## Goal of the exercise
Type out each entry exactly.

----- Information -----

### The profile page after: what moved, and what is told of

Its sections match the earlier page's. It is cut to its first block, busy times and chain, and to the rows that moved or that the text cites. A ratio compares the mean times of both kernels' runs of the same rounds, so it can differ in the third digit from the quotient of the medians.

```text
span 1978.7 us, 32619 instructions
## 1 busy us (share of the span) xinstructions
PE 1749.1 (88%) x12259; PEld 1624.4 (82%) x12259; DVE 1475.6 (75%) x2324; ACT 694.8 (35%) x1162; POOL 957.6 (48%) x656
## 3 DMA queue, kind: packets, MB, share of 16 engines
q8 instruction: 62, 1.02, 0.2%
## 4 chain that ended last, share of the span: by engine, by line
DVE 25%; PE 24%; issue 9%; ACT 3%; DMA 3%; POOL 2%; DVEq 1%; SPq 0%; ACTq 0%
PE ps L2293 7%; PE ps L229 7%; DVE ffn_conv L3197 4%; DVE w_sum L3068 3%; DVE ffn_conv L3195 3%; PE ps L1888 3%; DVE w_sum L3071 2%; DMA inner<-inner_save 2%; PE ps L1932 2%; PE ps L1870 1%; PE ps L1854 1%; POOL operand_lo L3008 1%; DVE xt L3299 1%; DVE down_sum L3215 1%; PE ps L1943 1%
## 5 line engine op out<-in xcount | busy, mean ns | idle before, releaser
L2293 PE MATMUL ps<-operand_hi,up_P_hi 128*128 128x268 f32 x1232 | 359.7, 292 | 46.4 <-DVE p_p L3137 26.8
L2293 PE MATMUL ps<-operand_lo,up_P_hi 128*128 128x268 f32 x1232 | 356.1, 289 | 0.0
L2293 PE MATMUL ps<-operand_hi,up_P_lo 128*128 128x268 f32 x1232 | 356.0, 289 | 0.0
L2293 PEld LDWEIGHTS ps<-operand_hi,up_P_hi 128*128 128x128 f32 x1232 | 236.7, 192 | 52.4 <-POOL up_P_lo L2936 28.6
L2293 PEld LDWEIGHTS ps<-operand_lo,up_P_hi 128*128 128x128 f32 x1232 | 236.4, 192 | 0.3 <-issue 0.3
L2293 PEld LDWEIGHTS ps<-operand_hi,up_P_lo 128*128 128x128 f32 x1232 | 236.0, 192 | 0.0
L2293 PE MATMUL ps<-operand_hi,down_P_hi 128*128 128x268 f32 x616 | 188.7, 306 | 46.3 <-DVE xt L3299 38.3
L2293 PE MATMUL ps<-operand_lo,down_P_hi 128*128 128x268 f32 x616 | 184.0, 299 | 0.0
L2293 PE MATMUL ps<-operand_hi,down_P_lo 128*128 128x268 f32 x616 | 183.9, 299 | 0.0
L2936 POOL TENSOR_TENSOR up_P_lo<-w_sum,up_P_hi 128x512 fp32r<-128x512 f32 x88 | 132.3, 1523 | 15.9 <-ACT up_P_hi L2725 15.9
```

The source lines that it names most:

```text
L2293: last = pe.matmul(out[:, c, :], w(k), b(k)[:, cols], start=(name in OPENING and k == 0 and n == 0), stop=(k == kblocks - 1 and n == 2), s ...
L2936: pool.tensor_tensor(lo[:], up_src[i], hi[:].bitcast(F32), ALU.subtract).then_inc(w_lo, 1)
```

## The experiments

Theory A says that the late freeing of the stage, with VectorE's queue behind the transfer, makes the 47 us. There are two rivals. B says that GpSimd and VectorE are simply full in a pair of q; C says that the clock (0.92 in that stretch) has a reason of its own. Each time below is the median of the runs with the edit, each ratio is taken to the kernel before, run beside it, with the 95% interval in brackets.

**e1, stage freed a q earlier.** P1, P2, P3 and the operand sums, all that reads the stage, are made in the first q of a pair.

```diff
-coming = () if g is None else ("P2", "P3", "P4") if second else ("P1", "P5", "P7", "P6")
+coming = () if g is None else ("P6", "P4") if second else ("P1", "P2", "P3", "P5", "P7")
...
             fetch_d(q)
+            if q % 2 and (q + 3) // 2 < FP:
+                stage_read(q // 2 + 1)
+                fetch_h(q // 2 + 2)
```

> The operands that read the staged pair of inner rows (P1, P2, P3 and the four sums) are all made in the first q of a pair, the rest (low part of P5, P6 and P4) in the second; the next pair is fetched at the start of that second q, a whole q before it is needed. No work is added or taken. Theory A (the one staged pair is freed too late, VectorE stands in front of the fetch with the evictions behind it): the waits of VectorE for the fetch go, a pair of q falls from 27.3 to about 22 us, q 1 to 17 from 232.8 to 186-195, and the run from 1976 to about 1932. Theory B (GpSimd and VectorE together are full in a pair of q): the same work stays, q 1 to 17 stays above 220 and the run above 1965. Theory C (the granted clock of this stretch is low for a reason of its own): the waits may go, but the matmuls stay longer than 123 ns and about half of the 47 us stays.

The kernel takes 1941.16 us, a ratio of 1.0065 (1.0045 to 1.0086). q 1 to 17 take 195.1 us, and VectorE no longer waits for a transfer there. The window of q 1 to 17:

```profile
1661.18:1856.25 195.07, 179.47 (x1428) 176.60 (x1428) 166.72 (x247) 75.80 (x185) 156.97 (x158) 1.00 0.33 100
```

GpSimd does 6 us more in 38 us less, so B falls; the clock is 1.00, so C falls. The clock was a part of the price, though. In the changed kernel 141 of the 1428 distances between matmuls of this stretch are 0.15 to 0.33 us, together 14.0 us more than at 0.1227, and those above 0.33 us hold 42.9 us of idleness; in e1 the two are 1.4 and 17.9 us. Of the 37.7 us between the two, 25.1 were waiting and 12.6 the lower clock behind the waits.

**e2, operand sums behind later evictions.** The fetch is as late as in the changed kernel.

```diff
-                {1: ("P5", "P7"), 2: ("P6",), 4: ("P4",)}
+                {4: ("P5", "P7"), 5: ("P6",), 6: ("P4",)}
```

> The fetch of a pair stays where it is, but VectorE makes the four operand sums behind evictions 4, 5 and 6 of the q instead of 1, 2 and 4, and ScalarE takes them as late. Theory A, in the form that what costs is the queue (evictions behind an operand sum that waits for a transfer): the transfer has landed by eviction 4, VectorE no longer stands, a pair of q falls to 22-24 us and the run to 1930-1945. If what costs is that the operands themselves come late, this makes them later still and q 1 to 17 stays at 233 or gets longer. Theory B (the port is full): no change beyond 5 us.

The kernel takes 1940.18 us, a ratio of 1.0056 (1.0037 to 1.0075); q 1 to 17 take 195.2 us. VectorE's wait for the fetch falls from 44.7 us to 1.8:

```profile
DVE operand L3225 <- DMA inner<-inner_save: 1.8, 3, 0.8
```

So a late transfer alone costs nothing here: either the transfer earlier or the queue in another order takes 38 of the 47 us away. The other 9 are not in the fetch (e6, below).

-----

## Written solution
### The profile page after: what moved, and what is told of

Its sections match the earlier page's. It is cut to its first block, busy times and chain, and to the rows that moved or that the text cites. A ratio compares the mean times of both kernels' runs of the same rounds, so it can differ in the third digit from the quotient of the medians.

```text
span 1978.7 us, 32619 instructions
## 1 busy us (share of the span) xinstructions
PE 1749.1 (88%) x12259; PEld 1624.4 (82%) x12259; DVE 1475.6 (75%) x2324; ACT 694.8 (35%) x1162; POOL 957.6 (48%) x656
## 3 DMA queue, kind: packets, MB, share of 16 engines
q8 instruction: 62, 1.02, 0.2%
## 4 chain that ended last, share of the span: by engine, by line
DVE 25%; PE 24%; issue 9%; ACT 3%; DMA 3%; POOL 2%; DVEq 1%; SPq 0%; ACTq 0%
PE ps L2293 7%; PE ps L229 7%; DVE ffn_conv L3197 4%; DVE w_sum L3068 3%; DVE ffn_conv L3195 3%; PE ps L1888 3%; DVE w_sum L3071 2%; DMA inner<-inner_save 2%; PE ps L1932 2%; PE ps L1870 1%; PE ps L1854 1%; POOL operand_lo L3008 1%; DVE xt L3299 1%; DVE down_sum L3215 1%; PE ps L1943 1%
## 5 line engine op out<-in xcount | busy, mean ns | idle before, releaser
L2293 PE MATMUL ps<-operand_hi,up_P_hi 128*128 128x268 f32 x1232 | 359.7, 292 | 46.4 <-DVE p_p L3137 26.8
L2293 PE MATMUL ps<-operand_lo,up_P_hi 128*128 128x268 f32 x1232 | 356.1, 289 | 0.0
L2293 PE MATMUL ps<-operand_hi,up_P_lo 128*128 128x268 f32 x1232 | 356.0, 289 | 0.0
L2293 PEld LDWEIGHTS ps<-operand_hi,up_P_hi 128*128 128x128 f32 x1232 | 236.7, 192 | 52.4 <-POOL up_P_lo L2936 28.6
L2293 PEld LDWEIGHTS ps<-operand_lo,up_P_hi 128*128 128x128 f32 x1232 | 236.4, 192 | 0.3 <-issue 0.3
L2293 PEld LDWEIGHTS ps<-operand_hi,up_P_lo 128*128 128x128 f32 x1232 | 236.0, 192 | 0.0
L2293 PE MATMUL ps<-operand_hi,down_P_hi 128*128 128x268 f32 x616 | 188.7, 306 | 46.3 <-DVE xt L3299 38.3
L2293 PE MATMUL ps<-operand_lo,down_P_hi 128*128 128x268 f32 x616 | 184.0, 299 | 0.0
L2293 PE MATMUL ps<-operand_hi,down_P_lo 128*128 128x268 f32 x616 | 183.9, 299 | 0.0
L2936 POOL TENSOR_TENSOR up_P_lo<-w_sum,up_P_hi 128x512 fp32r<-128x512 f32 x88 | 132.3, 1523 | 15.9 <-ACT up_P_hi L2725 15.9
```

The source lines that it names most:

```text
L2293: last = pe.matmul(out[:, c, :], w(k), b(k)[:, cols], start=(name in OPENING and k == 0 and n == 0), stop=(k == kblocks - 1 and n == 2), s ...
L2936: pool.tensor_tensor(lo[:], up_src[i], hi[:].bitcast(F32), ALU.subtract).then_inc(w_lo, 1)
```

## The experiments

Theory A says that the late freeing of the stage, with VectorE's queue behind the transfer, makes the 47 us. There are two rivals. B says that GpSimd and VectorE are simply full in a pair of q; C says that the clock (0.92 in that stretch) has a reason of its own. Each time below is the median of the runs with the edit, each ratio is taken to the kernel before, run beside it, with the 95% interval in brackets.

**e1, stage freed a q earlier.** P1, P2, P3 and the operand sums, all that reads the stage, are made in the first q of a pair.

```diff
-coming = () if g is None else ("P2", "P3", "P4") if second else ("P1", "P5", "P7", "P6")
+coming = () if g is None else ("P6", "P4") if second else ("P1", "P2", "P3", "P5", "P7")
...
             fetch_d(q)
+            if q % 2 and (q + 3) // 2 < FP:
+                stage_read(q // 2 + 1)
+                fetch_h(q // 2 + 2)
```

> The operands that read the staged pair of inner rows (P1, P2, P3 and the four sums) are all made in the first q of a pair, the rest (low part of P5, P6 and P4) in the second; the next pair is fetched at the start of that second q, a whole q before it is needed. No work is added or taken. Theory A (the one staged pair is freed too late, VectorE stands in front of the fetch with the evictions behind it): the waits of VectorE for the fetch go, a pair of q falls from 27.3 to about 22 us, q 1 to 17 from 232.8 to 186-195, and the run from 1976 to about 1932. Theory B (GpSimd and VectorE together are full in a pair of q): the same work stays, q 1 to 17 stays above 220 and the run above 1965. Theory C (the granted clock of this stretch is low for a reason of its own): the waits may go, but the matmuls stay longer than 123 ns and about half of the 47 us stays.

The kernel takes 1941.16 us, a ratio of 1.0065 (1.0045 to 1.0086). q 1 to 17 take 195.1 us, and VectorE no longer waits for a transfer there. The window of q 1 to 17:

```profile
1661.18:1856.25 195.07, 179.47 (x1428) 176.60 (x1428) 166.72 (x247) 75.80 (x185) 156.97 (x158) 1.00 0.33 100
```

GpSimd does 6 us more in 38 us less, so B falls; the clock is 1.00, so C falls. The clock was a part of the price, though. In the changed kernel 141 of the 1428 distances between matmuls of this stretch are 0.15 to 0.33 us, together 14.0 us more than at 0.1227, and those above 0.33 us hold 42.9 us of idleness; in e1 the two are 1.4 and 17.9 us. Of the 37.7 us between the two, 25.1 were waiting and 12.6 the lower clock behind the waits.

**e2, operand sums behind later evictions.** The fetch is as late as in the changed kernel.

```diff
-                {1: ("P5", "P7"), 2: ("P6",), 4: ("P4",)}
+                {4: ("P5", "P7"), 5: ("P6",), 6: ("P4",)}
```

> The fetch of a pair stays where it is, but VectorE makes the four operand sums behind evictions 4, 5 and 6 of the q instead of 1, 2 and 4, and ScalarE takes them as late. Theory A, in the form that what costs is the queue (evictions behind an operand sum that waits for a transfer): the transfer has landed by eviction 4, VectorE no longer stands, a pair of q falls to 22-24 us and the run to 1930-1945. If what costs is that the operands themselves come late, this makes them later still and q 1 to 17 stays at 233 or gets longer. Theory B (the port is full): no change beyond 5 us.

The kernel takes 1940.18 us, a ratio of 1.0056 (1.0037 to 1.0075); q 1 to 17 take 195.2 us. VectorE's wait for the fetch falls from 44.7 us to 1.8:

```profile
DVE operand L3225 <- DMA inner<-inner_save: 1.8, 3, 0.8
```

So a late transfer alone costs nothing here: either the transfer earlier or the queue in another order takes 38 of the 47 us away. The other 9 are not in the fetch (e6, below).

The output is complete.